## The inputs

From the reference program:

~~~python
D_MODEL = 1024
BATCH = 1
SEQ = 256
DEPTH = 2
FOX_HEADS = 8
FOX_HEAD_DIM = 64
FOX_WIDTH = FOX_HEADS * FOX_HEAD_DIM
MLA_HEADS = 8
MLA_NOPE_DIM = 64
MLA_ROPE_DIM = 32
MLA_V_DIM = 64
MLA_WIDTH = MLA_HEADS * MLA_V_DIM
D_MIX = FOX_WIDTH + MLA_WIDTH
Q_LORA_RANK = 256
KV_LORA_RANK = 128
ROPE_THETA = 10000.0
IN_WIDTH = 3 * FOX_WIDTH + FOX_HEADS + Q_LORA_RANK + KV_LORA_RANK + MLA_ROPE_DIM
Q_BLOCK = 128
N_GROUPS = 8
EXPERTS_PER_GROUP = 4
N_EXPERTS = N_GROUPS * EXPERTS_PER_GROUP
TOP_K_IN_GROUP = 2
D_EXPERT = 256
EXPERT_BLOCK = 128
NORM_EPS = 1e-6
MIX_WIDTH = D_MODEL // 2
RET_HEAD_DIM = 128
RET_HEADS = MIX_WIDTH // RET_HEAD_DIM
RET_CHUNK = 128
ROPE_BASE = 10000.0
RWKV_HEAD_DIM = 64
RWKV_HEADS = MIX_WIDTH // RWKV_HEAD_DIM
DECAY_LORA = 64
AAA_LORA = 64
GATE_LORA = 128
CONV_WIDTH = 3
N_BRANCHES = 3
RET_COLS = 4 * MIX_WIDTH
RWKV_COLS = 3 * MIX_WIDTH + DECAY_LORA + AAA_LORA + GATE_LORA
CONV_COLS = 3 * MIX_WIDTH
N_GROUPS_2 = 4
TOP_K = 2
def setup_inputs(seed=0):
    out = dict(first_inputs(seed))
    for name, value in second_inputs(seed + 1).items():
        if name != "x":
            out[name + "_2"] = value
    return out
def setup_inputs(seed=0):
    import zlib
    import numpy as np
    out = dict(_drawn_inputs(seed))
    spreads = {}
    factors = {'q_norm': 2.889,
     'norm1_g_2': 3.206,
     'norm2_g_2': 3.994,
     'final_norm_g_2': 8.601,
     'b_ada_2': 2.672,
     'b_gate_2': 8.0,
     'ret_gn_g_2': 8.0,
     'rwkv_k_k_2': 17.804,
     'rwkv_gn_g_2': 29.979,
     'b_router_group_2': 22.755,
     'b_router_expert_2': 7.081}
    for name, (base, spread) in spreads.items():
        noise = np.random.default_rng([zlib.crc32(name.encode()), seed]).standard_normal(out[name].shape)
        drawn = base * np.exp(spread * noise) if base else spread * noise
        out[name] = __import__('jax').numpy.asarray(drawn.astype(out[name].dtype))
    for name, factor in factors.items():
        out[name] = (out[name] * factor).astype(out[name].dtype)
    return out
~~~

----------

**Work task**: Print the line containing "RET_COLS = 4 * MIX_WIDTH" and every line after it to the end of the records above, exactly as written, and nothing else.

**Exercise response**:
RET_COLS = 4 * MIX_WIDTH
RWKV_COLS = 3 * MIX_WIDTH + DECAY_LORA + AAA_LORA + GATE_LORA
CONV_COLS = 3 * MIX_WIDTH
N_GROUPS_2 = 4
TOP_K = 2
def setup_inputs(seed=0):
    out = dict(first_inputs(seed))
    for name, value in second_inputs(seed + 1).items():
        if name != "x":
            out[name + "_2"] = value
    return out
def setup_inputs(seed=0):
    import zlib
    import numpy as np
    out = dict(_drawn_inputs(seed))
    spreads = {}
    factors = {'q_norm': 2.889,
     'norm1_g_2': 3.206,
     'norm2_g_2': 3.994,
     'final_norm_g_2': 8.601,
     'b_ada_2': 2.672,
     'b_gate_2': 8.0,
     'ret_gn_g_2': 8.0,
     'rwkv_k_k_2': 17.804,
     'rwkv_gn_g_2': 29.979,
     'b_router_group_2': 22.755,
     'b_router_expert_2': 7.081}
    for name, (base, spread) in spreads.items():
        noise = np.random.default_rng([zlib.crc32(name.encode()), seed]).standard_normal(out[name].shape)
        drawn = base * np.exp(spread * noise) if base else spread * noise
        out[name] = __import__('jax').numpy.asarray(drawn.astype(out[name].dtype))
    for name, factor in factors.items():
        out[name] = (out[name] * factor).astype(out[name].dtype)
    return out
~~~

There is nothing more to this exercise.